Your assignment - This exercise calls for every line of the data below with the string "width" in it.

*** Opening of Data listing ***

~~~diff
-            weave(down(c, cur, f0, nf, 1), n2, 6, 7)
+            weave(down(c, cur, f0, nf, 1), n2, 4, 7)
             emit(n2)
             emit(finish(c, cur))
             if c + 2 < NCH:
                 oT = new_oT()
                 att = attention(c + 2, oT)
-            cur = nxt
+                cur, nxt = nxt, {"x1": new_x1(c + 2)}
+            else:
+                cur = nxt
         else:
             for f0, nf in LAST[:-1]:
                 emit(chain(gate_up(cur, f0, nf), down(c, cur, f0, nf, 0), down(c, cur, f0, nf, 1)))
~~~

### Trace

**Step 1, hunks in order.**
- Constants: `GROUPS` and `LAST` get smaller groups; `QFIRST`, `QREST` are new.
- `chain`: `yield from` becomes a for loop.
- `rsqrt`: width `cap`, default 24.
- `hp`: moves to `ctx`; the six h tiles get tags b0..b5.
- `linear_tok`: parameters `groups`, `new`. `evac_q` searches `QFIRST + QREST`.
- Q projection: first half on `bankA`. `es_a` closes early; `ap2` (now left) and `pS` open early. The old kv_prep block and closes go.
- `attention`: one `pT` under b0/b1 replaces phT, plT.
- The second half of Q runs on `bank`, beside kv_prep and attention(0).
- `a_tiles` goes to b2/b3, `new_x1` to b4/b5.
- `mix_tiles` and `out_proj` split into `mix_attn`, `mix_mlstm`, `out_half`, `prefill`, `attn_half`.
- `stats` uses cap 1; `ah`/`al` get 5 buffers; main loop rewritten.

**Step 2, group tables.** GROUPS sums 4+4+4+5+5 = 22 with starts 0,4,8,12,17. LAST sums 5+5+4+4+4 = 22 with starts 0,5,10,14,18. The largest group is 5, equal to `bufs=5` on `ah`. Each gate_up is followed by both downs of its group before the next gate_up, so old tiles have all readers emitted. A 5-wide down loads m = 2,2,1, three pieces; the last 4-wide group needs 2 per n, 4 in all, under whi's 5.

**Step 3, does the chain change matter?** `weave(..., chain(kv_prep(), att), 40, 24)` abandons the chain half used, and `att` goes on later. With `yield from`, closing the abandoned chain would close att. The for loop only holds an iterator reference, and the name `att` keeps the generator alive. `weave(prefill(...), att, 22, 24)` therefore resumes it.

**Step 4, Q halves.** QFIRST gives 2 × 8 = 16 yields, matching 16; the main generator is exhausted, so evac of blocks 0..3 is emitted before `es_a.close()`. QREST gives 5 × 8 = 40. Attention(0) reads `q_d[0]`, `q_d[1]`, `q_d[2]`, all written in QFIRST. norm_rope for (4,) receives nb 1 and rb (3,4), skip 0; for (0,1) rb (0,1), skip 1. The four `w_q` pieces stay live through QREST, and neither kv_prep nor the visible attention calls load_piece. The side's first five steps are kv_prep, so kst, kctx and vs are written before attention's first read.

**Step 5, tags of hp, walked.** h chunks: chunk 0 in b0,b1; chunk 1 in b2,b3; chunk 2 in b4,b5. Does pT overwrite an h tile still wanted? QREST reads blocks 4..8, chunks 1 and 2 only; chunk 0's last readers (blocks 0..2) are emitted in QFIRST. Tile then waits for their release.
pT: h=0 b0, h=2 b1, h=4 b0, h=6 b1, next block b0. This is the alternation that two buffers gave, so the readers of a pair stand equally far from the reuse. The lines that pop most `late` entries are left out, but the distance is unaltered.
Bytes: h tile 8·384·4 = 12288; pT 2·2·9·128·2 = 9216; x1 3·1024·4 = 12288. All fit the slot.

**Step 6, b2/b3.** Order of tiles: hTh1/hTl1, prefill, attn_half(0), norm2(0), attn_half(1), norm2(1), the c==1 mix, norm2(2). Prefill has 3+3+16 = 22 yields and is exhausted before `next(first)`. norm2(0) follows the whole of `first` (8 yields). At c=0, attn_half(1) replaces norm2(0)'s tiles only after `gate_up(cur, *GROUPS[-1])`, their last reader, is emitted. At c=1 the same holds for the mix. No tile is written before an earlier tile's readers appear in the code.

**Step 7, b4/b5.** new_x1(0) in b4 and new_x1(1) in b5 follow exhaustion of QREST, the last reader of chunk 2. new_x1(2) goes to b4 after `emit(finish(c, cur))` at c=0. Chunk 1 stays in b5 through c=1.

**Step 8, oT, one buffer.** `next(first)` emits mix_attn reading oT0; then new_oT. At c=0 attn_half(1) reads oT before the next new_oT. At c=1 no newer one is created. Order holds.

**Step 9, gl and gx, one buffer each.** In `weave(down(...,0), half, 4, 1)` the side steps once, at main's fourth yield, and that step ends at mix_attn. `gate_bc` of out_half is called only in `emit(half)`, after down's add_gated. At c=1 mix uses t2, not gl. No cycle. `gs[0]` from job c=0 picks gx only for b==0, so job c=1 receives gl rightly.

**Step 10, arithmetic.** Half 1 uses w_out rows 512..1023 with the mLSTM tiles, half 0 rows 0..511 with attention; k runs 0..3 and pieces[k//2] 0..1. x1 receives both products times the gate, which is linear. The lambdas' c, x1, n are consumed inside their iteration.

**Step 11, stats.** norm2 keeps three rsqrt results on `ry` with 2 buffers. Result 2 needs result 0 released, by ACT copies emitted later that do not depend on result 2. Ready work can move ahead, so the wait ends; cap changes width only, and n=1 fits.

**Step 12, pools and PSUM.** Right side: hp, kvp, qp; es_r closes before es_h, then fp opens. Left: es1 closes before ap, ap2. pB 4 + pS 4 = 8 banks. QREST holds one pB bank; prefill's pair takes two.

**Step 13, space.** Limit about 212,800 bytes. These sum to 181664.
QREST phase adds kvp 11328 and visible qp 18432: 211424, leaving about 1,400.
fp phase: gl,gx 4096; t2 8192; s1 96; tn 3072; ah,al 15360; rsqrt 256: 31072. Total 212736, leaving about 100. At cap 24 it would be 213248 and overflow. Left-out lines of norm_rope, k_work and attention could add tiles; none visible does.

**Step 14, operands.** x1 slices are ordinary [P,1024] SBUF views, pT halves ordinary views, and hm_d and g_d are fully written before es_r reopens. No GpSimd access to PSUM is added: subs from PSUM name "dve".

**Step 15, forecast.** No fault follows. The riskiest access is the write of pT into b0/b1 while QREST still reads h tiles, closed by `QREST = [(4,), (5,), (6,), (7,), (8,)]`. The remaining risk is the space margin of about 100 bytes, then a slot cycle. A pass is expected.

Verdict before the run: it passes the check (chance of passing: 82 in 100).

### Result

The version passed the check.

*** Close of Data listing ***

Output -
- `rsqrt`: width `cap`, default 24.
**Step 11, stats.** norm2 keeps three rsqrt results on `ry` with 2 buffers. Result 2 needs result 0 released, by ACT copies emitted later that do not depend on result 2. Ready work can move ahead, so the wait ends; cap changes width only, and n=1 fits.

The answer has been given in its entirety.